* Task description
Report every line of the records that includes the word "Fori".

(Dataset records Opens)

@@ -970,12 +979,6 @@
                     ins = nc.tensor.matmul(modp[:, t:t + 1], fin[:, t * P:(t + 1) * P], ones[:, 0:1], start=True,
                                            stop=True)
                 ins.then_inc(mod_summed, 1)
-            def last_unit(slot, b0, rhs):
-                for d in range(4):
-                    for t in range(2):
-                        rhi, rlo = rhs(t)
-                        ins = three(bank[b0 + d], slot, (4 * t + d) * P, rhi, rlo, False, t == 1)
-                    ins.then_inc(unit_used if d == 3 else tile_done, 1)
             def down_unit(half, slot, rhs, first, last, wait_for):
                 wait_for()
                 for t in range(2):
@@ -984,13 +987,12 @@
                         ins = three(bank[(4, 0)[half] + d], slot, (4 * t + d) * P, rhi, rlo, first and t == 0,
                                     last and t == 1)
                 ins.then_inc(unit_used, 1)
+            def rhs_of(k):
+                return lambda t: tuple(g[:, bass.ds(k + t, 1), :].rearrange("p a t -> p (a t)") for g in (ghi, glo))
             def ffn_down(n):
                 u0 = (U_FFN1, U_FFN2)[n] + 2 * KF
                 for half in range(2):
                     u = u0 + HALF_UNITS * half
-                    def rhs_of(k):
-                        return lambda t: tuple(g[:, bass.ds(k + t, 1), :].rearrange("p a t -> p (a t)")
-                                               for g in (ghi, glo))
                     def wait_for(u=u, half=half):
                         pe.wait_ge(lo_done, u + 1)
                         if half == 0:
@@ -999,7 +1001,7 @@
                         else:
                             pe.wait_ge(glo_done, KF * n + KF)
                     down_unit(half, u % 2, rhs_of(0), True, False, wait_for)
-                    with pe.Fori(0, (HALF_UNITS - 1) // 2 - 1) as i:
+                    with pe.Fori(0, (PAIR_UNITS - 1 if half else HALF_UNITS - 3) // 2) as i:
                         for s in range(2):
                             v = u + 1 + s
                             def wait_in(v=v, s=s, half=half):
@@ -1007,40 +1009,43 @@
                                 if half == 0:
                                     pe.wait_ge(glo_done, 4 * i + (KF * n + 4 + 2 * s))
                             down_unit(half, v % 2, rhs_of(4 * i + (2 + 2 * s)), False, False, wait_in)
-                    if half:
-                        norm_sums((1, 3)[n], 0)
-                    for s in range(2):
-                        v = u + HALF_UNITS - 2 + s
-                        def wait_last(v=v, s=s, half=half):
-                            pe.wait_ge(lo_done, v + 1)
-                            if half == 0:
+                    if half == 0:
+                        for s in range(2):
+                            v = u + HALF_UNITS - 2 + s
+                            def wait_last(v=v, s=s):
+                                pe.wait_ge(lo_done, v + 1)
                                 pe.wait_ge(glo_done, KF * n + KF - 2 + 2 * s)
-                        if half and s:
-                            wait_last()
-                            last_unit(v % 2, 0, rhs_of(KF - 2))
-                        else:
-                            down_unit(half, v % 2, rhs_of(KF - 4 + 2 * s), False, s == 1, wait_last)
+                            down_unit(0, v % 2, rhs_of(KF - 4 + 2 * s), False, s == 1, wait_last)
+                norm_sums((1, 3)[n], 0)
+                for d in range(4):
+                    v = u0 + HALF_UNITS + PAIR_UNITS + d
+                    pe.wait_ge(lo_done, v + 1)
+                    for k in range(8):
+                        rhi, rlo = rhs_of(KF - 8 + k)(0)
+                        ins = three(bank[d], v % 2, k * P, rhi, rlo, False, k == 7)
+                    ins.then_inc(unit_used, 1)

(Dataset records Closes)

* Result for this exercise
-                    with pe.Fori(0, (HALF_UNITS - 1) // 2 - 1) as i:
+                    with pe.Fori(0, (PAIR_UNITS - 1 if half else HALF_UNITS - 3) // 2) as i:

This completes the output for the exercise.